Your goal
Every line below from the one containing "4. Values: for" through the one containing "5. DMA counts." must be transcribed exactly. Omit all lines outside that stretch.

(Collection entries)
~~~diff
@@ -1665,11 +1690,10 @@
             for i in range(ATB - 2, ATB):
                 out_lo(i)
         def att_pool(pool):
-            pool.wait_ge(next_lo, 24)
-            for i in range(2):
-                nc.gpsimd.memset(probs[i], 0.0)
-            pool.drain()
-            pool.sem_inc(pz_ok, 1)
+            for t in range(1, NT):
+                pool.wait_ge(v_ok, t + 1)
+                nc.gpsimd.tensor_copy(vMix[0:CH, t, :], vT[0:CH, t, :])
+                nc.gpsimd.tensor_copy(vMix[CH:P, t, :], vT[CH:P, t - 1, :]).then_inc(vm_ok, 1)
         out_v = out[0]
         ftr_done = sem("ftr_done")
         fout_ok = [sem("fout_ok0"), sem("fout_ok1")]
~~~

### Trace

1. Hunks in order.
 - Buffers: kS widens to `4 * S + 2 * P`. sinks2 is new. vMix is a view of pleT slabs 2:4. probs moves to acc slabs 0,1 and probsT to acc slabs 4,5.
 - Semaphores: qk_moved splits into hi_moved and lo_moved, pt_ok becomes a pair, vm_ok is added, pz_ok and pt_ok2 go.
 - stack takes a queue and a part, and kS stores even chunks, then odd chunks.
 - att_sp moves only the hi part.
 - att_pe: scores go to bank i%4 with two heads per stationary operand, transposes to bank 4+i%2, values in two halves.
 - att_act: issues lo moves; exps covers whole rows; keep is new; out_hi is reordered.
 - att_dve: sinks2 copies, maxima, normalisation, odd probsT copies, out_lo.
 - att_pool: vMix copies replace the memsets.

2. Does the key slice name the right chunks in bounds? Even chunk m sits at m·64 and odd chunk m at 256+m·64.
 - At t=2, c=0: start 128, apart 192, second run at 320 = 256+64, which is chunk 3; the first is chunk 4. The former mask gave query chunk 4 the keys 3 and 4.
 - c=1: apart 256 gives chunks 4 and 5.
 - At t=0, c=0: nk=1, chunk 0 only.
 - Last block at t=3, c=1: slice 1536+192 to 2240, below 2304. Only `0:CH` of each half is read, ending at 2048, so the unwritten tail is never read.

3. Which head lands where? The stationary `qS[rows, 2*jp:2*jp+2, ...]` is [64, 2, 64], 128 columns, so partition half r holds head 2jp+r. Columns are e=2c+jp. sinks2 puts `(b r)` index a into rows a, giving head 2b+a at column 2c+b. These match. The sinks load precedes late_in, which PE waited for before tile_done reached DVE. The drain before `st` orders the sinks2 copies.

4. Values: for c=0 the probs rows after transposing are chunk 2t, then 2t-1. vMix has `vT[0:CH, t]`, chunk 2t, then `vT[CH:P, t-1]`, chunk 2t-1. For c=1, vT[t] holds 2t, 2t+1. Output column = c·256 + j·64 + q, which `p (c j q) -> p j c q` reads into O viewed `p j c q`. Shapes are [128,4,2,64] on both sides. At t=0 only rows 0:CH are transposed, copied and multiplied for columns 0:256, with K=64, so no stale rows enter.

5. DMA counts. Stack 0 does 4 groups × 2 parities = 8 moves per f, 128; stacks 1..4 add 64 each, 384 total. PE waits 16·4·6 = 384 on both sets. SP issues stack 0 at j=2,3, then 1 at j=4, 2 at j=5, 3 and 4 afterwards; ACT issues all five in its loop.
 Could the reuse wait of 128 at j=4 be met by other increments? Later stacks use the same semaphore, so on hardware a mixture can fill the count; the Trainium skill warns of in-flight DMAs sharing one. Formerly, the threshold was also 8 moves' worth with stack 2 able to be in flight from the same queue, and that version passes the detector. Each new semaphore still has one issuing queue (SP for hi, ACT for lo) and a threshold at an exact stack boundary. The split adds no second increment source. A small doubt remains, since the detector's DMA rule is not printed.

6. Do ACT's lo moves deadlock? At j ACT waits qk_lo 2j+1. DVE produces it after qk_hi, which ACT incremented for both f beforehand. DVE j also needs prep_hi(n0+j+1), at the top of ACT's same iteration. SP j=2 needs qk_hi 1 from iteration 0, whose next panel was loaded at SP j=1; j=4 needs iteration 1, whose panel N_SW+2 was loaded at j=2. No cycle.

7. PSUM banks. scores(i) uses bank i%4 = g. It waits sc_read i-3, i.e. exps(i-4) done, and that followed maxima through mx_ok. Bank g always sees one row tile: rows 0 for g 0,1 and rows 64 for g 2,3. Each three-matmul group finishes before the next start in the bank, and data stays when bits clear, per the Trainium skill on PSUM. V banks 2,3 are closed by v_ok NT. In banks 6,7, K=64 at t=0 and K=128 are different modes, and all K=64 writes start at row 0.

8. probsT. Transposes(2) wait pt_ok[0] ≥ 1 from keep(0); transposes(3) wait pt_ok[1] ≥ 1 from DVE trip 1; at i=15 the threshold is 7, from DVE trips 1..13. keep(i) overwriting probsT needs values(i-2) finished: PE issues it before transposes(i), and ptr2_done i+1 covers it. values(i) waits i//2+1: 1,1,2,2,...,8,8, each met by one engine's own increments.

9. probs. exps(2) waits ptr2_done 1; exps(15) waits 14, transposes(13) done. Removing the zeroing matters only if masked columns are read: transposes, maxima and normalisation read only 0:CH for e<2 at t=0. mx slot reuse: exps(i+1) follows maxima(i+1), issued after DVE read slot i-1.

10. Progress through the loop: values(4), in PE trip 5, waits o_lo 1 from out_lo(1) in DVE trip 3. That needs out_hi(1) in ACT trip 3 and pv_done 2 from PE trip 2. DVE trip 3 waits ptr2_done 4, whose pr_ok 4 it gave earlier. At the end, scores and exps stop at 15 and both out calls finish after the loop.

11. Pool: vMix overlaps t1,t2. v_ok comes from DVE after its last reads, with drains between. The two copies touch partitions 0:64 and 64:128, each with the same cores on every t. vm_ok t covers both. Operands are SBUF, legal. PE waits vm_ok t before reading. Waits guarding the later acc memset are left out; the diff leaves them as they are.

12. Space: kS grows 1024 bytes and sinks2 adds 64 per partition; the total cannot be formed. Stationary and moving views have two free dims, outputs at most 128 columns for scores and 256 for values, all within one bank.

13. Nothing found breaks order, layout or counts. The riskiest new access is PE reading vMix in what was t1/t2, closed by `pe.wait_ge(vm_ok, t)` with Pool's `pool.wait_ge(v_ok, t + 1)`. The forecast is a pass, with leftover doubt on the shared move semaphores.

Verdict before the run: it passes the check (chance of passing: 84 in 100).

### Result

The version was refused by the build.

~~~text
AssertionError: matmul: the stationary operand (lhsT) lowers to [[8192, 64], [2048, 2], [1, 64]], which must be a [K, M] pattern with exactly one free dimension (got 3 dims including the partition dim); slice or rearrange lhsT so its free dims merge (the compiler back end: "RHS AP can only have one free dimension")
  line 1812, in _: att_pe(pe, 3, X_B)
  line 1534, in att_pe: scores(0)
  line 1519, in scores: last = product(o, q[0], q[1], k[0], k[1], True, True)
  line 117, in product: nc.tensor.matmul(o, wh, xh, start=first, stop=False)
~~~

...

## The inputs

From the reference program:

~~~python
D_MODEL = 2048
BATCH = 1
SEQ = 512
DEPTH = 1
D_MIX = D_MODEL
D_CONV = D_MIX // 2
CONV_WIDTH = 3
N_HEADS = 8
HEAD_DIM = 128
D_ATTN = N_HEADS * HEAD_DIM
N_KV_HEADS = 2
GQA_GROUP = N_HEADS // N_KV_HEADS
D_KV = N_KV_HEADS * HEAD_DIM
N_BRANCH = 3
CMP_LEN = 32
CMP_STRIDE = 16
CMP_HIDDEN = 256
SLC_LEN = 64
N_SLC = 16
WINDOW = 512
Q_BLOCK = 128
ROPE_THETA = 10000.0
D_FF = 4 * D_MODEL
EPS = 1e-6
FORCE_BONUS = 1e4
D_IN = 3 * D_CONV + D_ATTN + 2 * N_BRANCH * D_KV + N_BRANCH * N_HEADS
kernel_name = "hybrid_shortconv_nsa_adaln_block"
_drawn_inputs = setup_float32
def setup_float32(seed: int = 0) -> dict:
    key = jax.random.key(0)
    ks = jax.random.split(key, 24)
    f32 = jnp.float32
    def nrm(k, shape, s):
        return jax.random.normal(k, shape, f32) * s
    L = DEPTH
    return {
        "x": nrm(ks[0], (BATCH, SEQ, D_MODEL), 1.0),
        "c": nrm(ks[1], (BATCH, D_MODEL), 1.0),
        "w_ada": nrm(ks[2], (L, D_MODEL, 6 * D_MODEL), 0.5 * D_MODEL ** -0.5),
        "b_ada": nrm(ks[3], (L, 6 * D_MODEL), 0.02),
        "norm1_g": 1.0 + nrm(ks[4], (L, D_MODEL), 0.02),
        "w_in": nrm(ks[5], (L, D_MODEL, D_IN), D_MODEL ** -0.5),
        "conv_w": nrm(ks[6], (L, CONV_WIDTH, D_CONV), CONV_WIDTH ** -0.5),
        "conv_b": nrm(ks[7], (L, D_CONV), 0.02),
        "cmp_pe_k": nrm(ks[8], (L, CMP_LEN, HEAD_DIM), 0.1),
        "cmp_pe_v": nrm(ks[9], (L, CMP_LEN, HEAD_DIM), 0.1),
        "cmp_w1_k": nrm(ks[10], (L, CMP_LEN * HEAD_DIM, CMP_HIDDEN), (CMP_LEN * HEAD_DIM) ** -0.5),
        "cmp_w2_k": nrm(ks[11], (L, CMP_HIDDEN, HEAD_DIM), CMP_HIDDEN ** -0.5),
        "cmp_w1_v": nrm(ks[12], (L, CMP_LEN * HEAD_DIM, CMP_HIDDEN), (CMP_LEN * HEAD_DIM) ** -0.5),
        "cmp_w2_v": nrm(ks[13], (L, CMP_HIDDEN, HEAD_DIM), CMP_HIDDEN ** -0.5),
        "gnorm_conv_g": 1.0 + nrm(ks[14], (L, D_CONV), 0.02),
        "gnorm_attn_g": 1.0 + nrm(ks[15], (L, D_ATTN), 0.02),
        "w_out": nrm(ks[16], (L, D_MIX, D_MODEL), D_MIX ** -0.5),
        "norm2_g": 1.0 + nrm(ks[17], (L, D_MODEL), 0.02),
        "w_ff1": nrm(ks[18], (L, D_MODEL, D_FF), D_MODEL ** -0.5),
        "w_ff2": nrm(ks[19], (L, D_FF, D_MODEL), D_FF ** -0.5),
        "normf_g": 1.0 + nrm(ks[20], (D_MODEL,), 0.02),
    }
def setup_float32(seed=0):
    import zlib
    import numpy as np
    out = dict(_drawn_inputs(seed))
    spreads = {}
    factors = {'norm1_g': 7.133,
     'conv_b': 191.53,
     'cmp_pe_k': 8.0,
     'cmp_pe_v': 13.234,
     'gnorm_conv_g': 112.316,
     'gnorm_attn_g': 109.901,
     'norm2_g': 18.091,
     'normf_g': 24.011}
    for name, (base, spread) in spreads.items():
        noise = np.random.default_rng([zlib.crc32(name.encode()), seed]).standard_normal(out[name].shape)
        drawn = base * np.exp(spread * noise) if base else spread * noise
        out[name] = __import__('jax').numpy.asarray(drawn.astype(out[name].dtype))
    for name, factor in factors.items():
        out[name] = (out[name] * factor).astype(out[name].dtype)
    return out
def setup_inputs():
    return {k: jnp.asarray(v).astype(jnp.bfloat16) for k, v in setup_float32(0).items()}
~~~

--

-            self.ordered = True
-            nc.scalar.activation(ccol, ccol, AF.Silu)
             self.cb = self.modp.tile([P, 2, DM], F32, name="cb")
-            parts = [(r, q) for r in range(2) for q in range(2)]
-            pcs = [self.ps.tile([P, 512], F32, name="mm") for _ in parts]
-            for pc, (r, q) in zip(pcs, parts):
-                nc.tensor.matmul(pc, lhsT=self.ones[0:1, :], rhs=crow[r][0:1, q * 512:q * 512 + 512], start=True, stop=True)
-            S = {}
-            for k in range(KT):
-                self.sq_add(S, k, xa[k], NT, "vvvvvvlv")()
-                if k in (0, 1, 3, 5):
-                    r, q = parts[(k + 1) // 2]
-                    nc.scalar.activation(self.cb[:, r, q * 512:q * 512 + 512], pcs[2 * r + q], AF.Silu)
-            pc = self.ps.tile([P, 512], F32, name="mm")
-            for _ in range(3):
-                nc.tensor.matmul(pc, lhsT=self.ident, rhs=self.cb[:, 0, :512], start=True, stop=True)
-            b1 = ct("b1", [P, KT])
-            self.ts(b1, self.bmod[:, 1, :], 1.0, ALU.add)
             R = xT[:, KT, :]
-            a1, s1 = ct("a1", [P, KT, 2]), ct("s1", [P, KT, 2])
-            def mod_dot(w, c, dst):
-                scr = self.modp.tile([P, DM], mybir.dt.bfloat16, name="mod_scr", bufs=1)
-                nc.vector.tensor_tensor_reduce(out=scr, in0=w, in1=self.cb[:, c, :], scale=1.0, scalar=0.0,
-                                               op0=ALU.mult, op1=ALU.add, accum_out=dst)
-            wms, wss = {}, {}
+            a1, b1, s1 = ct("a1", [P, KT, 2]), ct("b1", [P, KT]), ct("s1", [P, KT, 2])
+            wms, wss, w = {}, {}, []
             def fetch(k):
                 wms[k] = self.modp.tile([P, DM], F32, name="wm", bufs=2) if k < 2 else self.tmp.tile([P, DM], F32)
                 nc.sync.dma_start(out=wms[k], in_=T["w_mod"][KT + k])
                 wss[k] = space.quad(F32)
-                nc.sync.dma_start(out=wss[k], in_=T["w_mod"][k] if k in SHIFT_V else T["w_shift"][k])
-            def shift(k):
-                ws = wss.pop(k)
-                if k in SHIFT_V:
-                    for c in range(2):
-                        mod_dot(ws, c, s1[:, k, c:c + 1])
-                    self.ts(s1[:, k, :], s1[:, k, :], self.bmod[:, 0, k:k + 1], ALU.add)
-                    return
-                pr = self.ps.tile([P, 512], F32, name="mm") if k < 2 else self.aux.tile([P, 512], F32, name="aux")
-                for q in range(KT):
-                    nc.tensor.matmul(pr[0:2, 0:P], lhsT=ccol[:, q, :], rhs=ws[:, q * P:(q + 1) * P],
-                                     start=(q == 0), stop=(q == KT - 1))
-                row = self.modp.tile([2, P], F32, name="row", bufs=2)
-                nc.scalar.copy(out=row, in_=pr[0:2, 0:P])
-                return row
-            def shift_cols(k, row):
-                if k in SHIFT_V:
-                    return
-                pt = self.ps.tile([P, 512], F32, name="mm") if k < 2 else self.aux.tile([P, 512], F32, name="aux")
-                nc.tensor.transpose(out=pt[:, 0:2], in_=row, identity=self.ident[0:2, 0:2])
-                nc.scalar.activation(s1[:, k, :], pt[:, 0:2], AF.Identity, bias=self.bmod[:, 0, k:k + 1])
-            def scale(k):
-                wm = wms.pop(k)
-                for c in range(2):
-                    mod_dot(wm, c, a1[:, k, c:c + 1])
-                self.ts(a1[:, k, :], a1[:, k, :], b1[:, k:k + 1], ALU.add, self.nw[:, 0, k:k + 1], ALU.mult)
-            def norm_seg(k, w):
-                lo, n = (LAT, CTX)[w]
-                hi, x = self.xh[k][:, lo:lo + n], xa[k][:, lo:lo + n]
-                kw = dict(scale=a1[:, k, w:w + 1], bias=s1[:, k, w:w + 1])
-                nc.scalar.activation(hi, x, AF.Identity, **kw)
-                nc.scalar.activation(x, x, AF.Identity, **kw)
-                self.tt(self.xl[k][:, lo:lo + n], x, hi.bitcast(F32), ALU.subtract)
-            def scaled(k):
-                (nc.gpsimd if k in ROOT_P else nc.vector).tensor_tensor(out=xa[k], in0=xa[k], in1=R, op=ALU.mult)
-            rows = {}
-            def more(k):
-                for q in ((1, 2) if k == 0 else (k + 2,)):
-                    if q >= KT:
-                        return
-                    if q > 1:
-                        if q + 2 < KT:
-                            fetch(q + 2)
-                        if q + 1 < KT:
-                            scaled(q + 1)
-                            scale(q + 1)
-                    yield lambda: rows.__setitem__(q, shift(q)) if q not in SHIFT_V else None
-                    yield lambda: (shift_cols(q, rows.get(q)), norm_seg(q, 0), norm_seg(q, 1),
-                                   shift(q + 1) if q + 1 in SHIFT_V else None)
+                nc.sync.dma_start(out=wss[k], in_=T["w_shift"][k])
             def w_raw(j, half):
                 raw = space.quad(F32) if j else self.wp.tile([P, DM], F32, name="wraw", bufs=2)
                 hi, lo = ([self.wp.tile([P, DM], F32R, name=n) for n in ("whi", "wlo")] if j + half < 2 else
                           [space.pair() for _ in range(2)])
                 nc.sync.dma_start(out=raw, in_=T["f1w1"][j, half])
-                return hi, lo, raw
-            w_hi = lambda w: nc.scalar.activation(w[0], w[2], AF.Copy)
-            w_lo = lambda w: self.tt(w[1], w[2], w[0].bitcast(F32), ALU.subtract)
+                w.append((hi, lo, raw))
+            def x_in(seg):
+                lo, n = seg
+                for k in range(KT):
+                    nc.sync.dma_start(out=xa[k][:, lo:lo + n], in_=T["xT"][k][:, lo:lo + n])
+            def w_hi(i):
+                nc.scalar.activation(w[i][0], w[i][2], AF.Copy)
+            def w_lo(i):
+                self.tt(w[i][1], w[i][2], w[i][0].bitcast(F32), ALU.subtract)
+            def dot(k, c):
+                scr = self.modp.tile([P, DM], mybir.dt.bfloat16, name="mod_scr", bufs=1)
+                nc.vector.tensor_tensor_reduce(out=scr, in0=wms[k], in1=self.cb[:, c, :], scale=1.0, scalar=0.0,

Problem solution
4. Values: for c=0 the probs rows after transposing are chunk 2t, then 2t-1. vMix has `vT[0:CH, t]`, chunk 2t, then `vT[CH:P, t-1]`, chunk 2t-1. For c=1, vT[t] holds 2t, 2t+1. Output column = c·256 + j·64 + q, which `p (c j q) -> p j c q` reads into O viewed `p j c q`. Shapes are [128,4,2,64] on both sides. At t=0 only rows 0:CH are transposed, copied and multiplied for columns 0:256, with K=64, so no stale rows enter.

5. DMA counts. Stack 0 does 4 groups × 2 parities = 8 moves per f, 128; stacks 1..4 add 64 each, 384 total. PE waits 16·4·6 = 384 on both sets. SP issues stack 0 at j=2,3, then 1 at j=4, 2 at j=5, 3 and 4 afterwards; ACT issues all five in its loop.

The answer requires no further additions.